### Record set
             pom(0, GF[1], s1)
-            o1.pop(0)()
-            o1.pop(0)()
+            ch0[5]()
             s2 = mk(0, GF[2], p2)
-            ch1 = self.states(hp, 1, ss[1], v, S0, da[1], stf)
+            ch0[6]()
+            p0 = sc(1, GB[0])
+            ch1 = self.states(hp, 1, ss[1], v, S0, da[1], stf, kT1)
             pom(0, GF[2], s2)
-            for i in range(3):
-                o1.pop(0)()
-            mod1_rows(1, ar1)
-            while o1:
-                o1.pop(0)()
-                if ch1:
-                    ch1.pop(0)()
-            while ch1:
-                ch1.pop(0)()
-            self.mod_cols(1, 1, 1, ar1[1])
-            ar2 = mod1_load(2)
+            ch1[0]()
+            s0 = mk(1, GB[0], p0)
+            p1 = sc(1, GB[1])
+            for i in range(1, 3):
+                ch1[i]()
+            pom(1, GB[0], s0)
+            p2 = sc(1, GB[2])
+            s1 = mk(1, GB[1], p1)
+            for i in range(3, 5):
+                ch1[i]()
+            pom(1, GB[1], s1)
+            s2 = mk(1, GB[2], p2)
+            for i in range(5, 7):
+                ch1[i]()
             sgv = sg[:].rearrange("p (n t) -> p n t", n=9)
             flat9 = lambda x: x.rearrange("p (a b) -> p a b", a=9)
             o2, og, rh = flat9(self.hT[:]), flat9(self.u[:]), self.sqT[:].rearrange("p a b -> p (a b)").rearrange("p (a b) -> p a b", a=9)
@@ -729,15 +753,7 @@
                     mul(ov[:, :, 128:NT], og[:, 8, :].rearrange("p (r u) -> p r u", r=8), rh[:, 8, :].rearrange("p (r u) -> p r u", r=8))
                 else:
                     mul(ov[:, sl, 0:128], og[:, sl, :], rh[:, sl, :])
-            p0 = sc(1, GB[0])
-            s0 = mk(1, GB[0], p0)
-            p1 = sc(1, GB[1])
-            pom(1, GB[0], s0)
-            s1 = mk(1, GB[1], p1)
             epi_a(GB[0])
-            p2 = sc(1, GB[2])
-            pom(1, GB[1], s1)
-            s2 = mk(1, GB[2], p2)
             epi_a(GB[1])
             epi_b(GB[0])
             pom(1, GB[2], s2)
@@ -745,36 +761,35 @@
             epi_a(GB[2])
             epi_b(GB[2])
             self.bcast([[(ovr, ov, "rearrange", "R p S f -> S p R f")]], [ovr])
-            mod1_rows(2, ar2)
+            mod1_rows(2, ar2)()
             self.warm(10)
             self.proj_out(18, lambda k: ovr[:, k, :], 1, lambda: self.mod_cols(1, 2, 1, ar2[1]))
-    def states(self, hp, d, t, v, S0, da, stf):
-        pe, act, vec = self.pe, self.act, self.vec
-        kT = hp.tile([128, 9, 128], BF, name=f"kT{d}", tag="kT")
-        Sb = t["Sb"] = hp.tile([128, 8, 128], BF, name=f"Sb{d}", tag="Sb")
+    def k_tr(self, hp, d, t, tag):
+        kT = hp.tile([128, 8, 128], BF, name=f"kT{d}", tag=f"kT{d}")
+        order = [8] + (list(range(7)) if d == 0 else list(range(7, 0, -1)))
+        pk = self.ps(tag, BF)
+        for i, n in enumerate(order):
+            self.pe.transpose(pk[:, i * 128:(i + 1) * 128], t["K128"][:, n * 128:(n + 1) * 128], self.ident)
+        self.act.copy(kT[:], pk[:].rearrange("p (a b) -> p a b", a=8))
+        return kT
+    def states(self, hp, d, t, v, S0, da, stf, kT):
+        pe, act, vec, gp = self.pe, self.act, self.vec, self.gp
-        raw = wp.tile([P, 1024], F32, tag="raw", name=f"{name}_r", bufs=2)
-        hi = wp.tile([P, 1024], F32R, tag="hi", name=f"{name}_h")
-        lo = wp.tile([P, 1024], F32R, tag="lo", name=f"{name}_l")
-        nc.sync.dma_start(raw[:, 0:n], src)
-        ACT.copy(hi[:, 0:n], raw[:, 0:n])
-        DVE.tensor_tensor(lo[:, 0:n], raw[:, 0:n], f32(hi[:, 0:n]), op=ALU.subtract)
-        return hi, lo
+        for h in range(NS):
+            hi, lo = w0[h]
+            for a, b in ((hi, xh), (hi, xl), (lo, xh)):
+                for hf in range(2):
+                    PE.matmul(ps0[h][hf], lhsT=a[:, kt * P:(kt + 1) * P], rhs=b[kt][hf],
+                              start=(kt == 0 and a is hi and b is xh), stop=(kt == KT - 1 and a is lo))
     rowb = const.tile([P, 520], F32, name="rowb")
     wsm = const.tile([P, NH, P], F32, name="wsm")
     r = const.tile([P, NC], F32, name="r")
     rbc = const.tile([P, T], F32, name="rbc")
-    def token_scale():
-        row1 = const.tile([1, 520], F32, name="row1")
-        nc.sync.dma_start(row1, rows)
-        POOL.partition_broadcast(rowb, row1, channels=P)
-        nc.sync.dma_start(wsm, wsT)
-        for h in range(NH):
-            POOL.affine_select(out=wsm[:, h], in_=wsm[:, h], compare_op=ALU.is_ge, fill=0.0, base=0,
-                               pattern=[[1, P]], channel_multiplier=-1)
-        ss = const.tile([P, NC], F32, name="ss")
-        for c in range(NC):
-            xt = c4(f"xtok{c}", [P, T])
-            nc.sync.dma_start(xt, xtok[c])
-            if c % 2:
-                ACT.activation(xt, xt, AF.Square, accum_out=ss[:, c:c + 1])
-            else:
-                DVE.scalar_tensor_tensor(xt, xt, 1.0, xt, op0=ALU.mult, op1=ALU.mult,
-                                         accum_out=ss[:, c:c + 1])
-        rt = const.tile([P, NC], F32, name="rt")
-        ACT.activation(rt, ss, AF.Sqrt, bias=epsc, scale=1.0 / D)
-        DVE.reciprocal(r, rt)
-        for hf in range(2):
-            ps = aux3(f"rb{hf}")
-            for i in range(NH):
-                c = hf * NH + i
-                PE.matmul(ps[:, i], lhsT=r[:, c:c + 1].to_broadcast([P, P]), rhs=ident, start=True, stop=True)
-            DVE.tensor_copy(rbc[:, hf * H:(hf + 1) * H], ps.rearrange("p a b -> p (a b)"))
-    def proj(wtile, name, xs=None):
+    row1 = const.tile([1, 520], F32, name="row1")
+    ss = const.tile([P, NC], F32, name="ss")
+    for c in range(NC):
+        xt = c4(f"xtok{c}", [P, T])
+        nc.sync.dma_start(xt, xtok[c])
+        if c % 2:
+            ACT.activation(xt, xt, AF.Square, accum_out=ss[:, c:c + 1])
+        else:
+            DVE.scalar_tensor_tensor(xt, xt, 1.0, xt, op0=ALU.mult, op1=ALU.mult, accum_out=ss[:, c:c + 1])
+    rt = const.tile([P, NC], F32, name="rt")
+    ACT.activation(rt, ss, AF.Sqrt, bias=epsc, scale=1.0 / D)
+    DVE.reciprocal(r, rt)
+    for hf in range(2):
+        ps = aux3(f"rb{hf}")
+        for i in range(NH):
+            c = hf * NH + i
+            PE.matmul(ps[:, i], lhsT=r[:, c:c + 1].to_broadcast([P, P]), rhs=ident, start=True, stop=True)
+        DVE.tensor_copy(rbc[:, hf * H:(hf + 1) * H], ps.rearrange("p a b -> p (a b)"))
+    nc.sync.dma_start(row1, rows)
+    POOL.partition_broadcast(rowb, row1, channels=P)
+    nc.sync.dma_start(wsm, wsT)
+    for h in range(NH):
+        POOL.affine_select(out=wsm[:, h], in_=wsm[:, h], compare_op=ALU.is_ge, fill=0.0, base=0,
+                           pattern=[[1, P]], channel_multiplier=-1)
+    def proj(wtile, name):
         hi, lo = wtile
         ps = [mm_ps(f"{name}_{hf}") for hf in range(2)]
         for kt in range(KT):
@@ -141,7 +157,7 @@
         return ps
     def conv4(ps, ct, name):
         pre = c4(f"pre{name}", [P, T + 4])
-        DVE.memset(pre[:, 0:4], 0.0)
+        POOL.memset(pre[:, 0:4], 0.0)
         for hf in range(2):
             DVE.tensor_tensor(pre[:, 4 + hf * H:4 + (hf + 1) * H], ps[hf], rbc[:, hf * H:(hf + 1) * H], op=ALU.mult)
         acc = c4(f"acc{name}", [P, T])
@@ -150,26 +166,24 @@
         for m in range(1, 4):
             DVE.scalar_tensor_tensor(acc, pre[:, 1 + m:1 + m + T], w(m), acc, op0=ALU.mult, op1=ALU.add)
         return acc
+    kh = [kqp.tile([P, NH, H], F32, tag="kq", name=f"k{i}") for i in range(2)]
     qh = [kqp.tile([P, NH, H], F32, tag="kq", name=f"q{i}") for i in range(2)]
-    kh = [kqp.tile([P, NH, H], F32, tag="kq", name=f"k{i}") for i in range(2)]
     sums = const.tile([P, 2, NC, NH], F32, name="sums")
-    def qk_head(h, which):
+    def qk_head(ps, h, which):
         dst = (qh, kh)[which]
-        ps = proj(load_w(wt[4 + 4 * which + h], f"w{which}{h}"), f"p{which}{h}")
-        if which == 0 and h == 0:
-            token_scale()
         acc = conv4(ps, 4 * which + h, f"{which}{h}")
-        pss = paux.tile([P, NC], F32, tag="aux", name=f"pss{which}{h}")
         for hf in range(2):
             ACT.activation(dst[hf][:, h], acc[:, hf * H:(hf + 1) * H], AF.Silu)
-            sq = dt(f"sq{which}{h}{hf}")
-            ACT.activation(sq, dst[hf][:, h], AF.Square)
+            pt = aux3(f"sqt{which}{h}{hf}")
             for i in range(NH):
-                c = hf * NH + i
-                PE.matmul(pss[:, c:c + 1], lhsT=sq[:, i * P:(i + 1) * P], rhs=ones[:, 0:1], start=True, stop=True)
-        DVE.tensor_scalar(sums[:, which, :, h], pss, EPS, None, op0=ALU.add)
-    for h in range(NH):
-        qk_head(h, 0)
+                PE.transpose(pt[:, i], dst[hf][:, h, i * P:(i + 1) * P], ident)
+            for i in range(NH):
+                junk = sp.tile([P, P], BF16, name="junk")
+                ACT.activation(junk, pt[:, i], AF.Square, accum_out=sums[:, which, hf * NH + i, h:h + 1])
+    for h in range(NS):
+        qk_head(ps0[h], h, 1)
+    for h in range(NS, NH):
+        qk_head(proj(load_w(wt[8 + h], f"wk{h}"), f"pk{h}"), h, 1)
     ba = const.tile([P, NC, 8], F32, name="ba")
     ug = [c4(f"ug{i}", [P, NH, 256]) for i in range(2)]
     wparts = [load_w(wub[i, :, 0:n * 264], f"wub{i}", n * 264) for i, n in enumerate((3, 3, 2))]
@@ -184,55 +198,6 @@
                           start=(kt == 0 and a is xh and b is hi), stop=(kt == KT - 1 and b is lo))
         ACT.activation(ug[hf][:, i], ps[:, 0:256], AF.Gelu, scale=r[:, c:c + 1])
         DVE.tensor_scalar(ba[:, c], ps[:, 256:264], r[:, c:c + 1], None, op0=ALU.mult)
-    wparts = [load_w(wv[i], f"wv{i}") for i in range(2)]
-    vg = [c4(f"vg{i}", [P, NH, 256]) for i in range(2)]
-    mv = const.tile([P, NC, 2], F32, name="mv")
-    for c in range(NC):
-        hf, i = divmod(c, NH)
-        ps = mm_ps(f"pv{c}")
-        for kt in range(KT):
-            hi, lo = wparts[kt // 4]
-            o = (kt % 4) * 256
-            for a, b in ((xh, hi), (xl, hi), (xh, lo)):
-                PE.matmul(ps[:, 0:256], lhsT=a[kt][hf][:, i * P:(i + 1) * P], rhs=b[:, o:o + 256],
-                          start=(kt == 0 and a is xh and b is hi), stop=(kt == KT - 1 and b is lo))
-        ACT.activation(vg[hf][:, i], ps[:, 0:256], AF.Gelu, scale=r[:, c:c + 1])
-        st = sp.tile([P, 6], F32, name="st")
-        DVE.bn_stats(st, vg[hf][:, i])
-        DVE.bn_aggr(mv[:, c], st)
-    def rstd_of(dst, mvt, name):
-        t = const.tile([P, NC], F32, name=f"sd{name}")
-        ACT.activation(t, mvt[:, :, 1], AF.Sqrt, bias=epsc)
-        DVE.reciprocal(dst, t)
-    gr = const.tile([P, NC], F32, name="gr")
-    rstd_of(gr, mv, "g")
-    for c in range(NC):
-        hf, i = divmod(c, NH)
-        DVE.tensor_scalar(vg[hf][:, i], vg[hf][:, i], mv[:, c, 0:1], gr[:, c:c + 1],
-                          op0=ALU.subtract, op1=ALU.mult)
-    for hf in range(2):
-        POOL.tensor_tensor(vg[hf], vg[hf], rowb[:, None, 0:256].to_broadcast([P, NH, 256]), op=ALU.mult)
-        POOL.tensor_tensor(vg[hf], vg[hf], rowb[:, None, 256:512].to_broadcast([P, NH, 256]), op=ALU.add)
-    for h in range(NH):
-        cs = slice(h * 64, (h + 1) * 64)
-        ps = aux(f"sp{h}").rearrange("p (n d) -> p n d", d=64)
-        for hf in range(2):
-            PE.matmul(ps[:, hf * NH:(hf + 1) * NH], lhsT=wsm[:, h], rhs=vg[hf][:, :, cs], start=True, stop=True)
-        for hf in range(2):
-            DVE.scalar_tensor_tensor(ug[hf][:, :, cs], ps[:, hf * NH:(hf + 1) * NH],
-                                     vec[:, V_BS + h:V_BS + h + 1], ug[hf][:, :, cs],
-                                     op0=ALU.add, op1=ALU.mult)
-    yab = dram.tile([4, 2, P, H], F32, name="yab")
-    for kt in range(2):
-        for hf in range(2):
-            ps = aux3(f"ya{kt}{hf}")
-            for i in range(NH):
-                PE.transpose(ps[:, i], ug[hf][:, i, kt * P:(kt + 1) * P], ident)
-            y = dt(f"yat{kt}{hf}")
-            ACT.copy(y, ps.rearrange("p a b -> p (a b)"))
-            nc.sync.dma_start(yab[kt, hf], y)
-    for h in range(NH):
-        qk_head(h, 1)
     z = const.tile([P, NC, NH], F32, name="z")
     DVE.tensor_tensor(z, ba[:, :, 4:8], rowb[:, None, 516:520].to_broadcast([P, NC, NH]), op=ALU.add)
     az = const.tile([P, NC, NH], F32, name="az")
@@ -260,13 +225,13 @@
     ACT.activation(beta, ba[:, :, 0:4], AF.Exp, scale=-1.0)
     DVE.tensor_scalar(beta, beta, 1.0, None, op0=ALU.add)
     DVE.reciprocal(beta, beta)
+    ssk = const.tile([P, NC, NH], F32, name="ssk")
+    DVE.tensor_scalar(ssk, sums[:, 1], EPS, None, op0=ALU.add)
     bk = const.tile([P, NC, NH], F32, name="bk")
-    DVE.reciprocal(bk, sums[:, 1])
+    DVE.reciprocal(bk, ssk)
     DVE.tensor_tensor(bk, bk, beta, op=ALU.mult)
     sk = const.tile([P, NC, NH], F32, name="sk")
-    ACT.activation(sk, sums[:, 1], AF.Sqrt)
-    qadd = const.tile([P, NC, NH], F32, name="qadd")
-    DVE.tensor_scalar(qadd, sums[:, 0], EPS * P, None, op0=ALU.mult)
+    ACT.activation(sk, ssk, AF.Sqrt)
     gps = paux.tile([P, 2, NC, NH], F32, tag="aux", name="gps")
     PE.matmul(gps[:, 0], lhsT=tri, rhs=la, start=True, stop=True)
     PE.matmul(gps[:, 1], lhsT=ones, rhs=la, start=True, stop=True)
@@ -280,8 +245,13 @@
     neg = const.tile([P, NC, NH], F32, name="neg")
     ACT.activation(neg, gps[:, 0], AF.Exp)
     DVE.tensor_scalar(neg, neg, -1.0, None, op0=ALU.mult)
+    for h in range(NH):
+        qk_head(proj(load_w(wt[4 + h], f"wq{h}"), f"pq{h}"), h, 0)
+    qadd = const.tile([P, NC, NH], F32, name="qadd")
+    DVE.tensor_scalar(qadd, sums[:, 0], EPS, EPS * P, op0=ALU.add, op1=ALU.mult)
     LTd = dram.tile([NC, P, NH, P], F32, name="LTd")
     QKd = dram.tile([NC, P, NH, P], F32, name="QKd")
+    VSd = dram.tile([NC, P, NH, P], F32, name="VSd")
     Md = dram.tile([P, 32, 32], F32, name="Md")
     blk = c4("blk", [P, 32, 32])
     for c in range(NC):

---

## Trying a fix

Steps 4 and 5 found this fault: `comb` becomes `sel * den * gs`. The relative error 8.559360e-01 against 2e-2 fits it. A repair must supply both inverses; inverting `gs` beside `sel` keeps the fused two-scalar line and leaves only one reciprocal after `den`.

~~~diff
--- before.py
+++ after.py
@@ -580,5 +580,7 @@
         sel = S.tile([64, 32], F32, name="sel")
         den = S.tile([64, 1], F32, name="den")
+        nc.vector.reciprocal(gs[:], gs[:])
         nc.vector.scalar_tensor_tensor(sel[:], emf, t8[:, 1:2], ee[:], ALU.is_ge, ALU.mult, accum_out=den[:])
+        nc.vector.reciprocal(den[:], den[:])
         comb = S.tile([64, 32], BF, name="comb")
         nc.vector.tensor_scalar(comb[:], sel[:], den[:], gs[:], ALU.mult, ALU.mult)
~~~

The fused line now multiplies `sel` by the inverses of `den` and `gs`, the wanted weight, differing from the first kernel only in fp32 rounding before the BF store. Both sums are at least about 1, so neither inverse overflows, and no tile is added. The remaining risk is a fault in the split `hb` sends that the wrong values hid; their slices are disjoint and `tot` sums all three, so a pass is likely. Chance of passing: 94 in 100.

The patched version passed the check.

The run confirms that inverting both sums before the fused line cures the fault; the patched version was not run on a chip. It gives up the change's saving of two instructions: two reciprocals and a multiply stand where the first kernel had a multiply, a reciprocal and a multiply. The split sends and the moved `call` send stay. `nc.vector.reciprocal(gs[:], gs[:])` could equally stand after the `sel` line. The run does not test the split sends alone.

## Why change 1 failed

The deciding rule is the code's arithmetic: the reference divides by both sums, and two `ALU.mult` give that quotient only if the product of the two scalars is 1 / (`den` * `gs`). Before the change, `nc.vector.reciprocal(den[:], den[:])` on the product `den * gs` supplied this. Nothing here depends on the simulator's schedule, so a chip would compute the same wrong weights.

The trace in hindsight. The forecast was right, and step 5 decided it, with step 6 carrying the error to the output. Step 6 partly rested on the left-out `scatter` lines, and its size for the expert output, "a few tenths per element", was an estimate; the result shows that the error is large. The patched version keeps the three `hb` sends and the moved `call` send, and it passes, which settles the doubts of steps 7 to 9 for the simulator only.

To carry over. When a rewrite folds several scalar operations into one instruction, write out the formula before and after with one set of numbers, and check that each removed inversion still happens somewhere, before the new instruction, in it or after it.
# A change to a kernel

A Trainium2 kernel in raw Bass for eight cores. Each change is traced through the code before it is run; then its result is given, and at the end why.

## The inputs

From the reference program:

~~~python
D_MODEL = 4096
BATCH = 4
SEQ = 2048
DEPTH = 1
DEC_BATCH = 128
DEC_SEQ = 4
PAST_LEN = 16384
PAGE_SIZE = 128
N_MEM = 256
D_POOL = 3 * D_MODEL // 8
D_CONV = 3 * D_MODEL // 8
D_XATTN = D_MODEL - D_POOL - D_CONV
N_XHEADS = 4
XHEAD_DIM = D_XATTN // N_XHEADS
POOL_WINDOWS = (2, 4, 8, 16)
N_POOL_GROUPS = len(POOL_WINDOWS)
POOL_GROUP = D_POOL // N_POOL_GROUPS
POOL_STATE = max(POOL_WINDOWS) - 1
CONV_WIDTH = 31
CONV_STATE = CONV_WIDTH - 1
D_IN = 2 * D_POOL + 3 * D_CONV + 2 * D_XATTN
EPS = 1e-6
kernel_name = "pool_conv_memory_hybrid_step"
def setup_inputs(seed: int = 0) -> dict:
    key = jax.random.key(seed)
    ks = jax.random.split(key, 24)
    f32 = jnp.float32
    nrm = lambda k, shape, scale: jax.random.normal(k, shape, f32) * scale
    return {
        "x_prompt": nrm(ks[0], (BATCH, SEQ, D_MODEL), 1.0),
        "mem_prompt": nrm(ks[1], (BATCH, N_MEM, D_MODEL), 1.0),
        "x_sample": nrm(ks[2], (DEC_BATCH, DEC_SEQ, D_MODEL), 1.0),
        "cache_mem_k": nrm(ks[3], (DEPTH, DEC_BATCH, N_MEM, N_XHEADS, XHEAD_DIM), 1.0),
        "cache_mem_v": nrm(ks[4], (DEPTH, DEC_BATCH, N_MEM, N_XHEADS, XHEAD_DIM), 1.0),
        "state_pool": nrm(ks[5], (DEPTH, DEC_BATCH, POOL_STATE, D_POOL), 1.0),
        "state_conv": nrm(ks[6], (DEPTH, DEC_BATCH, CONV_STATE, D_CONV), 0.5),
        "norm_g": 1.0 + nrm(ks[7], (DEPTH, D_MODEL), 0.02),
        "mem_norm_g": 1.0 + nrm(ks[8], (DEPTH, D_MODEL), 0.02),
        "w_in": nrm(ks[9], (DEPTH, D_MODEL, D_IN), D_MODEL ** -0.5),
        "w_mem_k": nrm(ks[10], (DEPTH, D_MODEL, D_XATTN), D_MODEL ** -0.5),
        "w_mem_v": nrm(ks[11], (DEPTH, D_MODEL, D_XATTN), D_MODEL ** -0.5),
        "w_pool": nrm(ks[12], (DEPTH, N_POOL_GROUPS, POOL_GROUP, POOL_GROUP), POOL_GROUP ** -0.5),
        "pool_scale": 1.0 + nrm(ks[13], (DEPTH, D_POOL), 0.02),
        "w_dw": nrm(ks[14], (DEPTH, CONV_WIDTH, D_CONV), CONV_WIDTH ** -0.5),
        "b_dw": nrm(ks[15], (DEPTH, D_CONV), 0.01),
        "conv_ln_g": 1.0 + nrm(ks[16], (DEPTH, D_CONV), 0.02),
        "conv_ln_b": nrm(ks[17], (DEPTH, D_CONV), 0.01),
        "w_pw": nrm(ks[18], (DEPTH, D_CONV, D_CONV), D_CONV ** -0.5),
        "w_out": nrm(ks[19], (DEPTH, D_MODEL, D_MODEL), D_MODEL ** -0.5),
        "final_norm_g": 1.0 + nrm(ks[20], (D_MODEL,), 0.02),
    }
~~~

--

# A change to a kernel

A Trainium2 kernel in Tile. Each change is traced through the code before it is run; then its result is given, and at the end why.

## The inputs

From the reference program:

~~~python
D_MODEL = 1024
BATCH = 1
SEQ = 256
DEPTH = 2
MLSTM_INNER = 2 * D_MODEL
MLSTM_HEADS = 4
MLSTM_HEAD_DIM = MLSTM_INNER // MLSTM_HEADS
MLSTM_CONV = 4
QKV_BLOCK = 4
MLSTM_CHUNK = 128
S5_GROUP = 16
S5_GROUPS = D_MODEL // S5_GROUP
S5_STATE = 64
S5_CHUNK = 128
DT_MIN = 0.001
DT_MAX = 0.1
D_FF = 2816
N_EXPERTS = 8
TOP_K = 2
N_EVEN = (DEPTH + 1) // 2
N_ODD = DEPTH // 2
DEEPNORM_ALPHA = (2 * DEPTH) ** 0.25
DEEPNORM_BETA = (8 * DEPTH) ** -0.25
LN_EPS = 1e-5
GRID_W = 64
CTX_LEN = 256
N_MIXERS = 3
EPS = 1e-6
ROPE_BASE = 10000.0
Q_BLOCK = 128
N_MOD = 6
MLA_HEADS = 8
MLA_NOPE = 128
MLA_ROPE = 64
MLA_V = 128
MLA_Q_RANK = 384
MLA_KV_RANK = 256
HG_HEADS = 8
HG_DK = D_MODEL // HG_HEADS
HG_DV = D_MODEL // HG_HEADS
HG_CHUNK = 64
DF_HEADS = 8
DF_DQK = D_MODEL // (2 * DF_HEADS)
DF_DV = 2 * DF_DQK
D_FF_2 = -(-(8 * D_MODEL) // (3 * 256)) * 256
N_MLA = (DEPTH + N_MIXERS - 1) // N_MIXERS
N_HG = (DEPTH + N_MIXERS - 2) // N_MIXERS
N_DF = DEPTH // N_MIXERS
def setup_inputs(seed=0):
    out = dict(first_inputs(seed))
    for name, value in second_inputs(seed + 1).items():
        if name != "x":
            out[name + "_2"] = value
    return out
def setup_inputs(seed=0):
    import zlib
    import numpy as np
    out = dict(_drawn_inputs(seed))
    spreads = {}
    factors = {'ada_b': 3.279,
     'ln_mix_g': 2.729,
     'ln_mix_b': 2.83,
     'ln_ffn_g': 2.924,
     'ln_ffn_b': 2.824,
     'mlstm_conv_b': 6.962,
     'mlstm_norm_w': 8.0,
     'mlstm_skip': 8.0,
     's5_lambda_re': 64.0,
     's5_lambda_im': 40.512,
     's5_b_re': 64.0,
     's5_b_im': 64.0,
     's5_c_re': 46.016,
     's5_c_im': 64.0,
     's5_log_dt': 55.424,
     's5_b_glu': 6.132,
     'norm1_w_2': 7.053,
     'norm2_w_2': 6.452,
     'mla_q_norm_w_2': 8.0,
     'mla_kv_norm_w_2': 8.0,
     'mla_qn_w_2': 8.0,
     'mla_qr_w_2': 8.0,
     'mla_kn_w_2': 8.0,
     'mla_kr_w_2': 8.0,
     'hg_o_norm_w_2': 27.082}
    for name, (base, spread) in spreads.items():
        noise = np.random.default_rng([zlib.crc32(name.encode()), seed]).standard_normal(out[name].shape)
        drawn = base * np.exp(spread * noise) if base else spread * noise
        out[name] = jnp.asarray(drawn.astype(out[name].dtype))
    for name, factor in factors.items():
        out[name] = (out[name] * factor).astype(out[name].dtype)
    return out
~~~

### Problem statement
Write out only the lines that run from the line containing "D_POOL = 3 * D_MODEL // 8" through the line containing "def setup_inputs(seed: int", both included, exactly as they appear above.

### Answer for this exercise
D_POOL = 3 * D_MODEL // 8
D_CONV = 3 * D_MODEL // 8
D_XATTN = D_MODEL - D_POOL - D_CONV
N_XHEADS = 4
XHEAD_DIM = D_XATTN // N_XHEADS
POOL_WINDOWS = (2, 4, 8, 16)
N_POOL_GROUPS = len(POOL_WINDOWS)
POOL_GROUP = D_POOL // N_POOL_GROUPS
POOL_STATE = max(POOL_WINDOWS) - 1
CONV_WIDTH = 31
CONV_STATE = CONV_WIDTH - 1
D_IN = 2 * D_POOL + 3 * D_CONV + 2 * D_XATTN
EPS = 1e-6
kernel_name = "pool_conv_memory_hybrid_step"
def setup_inputs(seed: int = 0) -> dict:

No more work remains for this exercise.